Segment Start: RECORDS FOR THIS TASK

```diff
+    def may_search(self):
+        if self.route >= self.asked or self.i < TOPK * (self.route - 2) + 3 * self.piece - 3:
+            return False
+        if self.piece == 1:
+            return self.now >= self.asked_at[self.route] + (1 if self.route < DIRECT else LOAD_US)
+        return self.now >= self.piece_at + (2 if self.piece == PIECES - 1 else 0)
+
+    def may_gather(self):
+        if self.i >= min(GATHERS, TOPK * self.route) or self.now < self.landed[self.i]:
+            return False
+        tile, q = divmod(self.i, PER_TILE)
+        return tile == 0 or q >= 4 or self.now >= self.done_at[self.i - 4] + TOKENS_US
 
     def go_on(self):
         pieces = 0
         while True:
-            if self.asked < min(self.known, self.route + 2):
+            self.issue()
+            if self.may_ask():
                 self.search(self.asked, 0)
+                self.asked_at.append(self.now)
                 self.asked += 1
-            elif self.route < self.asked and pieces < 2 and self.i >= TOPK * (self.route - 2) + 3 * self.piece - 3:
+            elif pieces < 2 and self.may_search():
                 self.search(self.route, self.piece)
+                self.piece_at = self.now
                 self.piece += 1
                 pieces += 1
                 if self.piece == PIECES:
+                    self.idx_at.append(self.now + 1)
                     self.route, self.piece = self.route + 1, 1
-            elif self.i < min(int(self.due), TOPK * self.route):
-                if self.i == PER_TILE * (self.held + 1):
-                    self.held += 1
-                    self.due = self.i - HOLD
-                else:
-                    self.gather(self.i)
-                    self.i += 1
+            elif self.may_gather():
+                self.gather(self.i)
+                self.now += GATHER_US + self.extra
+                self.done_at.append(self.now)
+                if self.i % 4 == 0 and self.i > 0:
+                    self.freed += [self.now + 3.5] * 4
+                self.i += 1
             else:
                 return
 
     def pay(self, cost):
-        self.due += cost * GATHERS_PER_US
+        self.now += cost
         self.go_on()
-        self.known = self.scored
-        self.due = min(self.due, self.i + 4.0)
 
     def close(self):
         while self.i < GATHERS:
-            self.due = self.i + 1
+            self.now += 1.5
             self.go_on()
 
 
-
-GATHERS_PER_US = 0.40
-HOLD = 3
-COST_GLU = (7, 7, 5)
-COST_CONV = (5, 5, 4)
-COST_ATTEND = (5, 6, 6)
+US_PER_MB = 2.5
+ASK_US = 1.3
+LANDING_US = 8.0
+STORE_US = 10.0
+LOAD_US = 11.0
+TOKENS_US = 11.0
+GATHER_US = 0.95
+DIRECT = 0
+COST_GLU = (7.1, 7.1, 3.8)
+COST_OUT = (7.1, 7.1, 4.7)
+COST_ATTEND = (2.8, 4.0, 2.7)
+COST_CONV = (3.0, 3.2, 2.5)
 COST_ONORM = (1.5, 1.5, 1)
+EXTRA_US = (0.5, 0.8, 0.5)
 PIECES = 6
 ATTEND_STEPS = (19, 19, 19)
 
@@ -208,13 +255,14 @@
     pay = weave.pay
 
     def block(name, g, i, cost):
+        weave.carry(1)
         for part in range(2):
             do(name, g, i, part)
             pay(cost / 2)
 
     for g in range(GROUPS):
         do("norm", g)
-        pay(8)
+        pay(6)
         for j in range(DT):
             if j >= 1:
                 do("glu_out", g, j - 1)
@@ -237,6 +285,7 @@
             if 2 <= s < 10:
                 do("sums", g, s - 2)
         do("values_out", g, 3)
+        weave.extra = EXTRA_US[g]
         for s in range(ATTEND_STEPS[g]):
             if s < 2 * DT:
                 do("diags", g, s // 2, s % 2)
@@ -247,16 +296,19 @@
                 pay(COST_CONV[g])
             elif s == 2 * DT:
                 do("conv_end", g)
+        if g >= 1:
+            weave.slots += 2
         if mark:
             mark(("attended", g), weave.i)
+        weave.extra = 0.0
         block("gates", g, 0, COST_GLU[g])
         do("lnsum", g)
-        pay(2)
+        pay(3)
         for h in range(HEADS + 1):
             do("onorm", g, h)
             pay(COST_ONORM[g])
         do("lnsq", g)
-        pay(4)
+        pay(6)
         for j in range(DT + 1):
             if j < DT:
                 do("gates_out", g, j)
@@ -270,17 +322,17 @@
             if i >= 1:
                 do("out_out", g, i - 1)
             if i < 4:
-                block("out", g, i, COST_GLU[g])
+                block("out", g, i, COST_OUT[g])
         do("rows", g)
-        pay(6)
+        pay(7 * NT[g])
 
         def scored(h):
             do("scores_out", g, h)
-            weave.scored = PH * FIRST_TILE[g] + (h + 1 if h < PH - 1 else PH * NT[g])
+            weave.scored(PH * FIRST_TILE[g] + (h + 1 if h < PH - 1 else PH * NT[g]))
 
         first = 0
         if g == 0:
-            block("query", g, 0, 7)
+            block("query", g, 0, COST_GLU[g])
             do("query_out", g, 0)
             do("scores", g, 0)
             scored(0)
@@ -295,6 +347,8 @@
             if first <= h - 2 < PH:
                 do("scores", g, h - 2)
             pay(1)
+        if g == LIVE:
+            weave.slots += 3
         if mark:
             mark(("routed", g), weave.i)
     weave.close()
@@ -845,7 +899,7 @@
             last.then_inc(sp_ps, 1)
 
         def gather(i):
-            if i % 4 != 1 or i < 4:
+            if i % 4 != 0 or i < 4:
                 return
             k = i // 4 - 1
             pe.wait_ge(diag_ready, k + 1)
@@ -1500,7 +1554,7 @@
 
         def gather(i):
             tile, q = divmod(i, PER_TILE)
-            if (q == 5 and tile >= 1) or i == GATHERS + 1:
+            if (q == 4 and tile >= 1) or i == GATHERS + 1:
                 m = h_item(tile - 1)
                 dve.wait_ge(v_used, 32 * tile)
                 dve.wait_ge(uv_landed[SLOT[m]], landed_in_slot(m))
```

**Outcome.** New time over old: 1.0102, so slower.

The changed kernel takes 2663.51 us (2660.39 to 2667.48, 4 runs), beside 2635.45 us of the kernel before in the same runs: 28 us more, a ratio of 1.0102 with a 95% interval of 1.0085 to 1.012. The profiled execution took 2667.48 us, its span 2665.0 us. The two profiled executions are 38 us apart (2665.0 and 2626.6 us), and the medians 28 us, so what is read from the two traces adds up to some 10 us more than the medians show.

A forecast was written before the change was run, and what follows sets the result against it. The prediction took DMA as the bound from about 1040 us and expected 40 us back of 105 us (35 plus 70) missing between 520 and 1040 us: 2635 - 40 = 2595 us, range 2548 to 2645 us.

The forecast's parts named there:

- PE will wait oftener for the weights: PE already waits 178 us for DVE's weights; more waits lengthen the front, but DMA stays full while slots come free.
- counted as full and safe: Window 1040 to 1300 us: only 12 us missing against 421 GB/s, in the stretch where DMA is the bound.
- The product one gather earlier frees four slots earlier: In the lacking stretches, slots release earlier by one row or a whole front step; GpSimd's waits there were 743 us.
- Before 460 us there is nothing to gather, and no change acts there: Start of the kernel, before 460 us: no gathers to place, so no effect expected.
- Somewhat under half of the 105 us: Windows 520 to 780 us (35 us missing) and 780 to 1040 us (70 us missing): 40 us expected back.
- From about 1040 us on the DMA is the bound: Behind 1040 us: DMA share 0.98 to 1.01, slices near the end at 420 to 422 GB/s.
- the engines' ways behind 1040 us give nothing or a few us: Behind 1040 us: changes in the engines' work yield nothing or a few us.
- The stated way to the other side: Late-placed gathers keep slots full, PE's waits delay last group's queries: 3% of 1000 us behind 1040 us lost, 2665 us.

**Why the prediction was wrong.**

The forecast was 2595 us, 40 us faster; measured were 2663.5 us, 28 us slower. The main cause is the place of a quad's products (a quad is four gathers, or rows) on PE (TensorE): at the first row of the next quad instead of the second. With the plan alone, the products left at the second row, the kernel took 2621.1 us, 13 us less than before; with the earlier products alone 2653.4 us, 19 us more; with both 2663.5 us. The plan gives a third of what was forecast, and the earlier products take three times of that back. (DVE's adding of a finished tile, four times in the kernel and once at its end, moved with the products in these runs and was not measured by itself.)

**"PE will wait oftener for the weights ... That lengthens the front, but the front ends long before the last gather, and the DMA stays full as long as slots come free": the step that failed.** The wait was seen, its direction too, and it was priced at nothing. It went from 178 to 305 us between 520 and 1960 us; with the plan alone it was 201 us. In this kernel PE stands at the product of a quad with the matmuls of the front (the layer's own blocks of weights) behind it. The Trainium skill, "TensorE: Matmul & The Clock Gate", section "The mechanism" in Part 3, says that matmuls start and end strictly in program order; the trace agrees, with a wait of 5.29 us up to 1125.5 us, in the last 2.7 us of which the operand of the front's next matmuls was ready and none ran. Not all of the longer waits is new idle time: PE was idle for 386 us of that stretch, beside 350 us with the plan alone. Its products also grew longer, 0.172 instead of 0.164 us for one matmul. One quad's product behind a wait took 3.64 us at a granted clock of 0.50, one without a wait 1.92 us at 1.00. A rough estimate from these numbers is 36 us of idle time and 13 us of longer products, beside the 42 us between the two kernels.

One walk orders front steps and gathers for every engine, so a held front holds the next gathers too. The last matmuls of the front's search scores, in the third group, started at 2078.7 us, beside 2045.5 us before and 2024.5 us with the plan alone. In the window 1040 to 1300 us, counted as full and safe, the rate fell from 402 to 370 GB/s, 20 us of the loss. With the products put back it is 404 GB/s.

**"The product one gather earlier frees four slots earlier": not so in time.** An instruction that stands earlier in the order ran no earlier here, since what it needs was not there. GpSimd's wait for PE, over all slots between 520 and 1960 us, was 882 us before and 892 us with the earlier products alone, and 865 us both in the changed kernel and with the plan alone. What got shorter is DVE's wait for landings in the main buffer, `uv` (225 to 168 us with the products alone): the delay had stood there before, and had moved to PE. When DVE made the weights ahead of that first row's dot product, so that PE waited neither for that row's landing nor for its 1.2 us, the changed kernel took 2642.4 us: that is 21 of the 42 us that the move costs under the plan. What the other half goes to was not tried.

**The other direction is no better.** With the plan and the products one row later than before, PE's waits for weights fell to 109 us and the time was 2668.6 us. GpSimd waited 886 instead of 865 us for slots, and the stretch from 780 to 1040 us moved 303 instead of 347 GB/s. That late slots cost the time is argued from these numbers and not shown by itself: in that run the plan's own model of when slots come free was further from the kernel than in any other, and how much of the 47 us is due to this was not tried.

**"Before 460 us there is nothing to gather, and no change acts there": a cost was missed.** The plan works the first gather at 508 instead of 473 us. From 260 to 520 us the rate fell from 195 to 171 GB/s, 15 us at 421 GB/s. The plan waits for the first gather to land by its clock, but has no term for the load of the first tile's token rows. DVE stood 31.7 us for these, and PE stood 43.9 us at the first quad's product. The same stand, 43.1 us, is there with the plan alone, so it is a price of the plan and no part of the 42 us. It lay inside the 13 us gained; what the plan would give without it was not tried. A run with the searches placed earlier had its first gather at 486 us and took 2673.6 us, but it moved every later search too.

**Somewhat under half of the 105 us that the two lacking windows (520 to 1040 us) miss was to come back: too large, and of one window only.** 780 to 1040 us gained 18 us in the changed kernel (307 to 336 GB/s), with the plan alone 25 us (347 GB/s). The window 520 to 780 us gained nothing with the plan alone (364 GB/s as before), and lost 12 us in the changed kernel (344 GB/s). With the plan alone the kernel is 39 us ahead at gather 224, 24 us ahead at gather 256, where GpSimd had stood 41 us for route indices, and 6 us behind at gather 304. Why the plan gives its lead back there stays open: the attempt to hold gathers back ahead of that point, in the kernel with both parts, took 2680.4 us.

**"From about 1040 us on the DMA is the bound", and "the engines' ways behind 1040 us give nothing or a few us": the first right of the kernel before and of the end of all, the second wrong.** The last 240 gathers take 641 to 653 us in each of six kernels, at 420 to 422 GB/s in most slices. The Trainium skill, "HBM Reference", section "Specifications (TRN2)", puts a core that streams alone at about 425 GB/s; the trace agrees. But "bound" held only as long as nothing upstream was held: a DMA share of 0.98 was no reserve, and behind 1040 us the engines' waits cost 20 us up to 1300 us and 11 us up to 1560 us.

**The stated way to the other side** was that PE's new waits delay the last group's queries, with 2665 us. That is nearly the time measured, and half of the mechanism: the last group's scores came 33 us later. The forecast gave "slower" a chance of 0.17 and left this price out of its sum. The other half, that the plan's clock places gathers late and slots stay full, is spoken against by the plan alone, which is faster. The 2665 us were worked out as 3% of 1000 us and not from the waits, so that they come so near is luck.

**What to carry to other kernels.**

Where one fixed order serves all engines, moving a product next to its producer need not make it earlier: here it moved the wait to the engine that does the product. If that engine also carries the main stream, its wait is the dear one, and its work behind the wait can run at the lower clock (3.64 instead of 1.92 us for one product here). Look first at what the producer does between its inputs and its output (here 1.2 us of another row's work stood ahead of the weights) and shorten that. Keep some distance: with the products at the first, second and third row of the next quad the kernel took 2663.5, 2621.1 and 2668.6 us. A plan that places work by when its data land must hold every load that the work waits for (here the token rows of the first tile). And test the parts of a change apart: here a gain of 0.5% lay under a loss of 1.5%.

Segment End: RECORDS FOR THIS TASK

PROMPT:
Say how many lines in the data hold the string "counted", and write nothing else.

TASK OUTPUT:
2